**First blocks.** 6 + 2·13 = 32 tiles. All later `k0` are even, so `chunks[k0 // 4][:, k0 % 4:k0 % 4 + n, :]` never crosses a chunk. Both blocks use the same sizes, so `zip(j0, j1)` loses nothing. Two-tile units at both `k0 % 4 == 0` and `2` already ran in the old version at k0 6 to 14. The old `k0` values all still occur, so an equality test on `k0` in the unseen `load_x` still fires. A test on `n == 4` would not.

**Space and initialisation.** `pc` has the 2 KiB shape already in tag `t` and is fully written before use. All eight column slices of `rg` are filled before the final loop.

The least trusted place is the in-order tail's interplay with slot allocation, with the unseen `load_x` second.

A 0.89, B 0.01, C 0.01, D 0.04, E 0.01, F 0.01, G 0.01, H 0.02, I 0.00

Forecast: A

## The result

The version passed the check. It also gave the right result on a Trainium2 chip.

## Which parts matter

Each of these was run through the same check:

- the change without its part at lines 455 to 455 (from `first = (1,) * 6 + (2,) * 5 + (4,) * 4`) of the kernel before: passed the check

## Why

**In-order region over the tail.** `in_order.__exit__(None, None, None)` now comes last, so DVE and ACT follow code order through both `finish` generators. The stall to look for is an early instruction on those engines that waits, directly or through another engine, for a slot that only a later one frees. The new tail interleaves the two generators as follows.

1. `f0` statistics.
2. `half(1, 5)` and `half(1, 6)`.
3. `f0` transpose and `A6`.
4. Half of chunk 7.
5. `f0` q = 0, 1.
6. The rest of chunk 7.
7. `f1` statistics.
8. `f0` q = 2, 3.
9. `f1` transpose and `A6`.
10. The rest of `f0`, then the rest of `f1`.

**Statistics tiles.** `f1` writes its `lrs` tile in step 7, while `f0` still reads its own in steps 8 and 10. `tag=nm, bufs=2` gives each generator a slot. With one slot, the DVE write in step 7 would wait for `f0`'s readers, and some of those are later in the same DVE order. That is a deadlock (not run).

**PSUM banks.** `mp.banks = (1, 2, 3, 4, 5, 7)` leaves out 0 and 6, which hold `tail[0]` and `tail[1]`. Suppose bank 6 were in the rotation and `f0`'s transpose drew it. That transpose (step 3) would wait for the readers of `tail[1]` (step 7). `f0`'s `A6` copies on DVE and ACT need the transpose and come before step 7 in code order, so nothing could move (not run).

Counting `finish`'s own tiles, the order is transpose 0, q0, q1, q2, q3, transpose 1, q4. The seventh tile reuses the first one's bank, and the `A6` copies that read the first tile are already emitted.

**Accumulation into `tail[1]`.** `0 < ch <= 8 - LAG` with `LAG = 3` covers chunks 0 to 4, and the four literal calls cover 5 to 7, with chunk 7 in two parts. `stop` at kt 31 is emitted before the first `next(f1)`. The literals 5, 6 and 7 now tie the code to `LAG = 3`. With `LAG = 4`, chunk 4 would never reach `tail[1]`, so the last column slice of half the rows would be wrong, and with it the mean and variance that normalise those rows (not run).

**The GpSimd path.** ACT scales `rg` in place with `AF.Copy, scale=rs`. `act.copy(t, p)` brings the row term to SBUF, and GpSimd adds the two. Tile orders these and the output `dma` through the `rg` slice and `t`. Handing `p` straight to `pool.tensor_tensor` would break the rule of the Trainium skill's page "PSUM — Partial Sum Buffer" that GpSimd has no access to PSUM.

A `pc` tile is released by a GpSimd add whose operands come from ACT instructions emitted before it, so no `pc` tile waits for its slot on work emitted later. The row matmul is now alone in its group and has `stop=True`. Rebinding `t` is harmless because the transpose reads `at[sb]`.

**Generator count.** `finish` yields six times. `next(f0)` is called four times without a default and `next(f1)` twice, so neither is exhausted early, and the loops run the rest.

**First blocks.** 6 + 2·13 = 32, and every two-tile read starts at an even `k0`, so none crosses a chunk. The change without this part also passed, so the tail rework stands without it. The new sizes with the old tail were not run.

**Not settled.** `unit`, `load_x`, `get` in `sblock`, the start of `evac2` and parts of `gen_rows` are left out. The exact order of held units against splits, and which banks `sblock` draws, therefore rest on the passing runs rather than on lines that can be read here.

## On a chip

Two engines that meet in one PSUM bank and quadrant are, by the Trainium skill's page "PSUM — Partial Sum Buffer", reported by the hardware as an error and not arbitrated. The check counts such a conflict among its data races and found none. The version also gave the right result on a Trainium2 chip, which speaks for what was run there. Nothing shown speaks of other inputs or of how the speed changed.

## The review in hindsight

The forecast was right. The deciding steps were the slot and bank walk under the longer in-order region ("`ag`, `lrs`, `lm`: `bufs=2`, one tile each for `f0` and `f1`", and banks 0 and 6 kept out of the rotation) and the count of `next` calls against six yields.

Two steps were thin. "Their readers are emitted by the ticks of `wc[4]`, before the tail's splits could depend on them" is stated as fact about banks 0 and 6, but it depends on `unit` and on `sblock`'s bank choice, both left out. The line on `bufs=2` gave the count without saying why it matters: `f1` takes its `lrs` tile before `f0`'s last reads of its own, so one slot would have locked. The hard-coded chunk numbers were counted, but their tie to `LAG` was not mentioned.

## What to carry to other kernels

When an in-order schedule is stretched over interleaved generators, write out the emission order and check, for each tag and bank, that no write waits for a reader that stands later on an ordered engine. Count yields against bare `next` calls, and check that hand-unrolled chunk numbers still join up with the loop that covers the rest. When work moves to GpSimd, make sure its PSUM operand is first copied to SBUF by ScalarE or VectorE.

------------------------------------------------------------

### THE PROBLEM:
Take every line above that includes the string "lines" and return it.

### RESPONSE TO THIS EXERCISE:
- the change without its part at lines 455 to 455 (from `first = (1,) * 6 + (2,) * 5 + (4,) * 4`) of the kernel before: passed the check
**Not settled.** `unit`, `load_x`, `get` in `sblock`, the start of `evac2` and parts of `gen_rows` are left out. The exact order of held units against splits, and which banks `sblock` draws, therefore rest on the passing runs rather than on lines that can be read here.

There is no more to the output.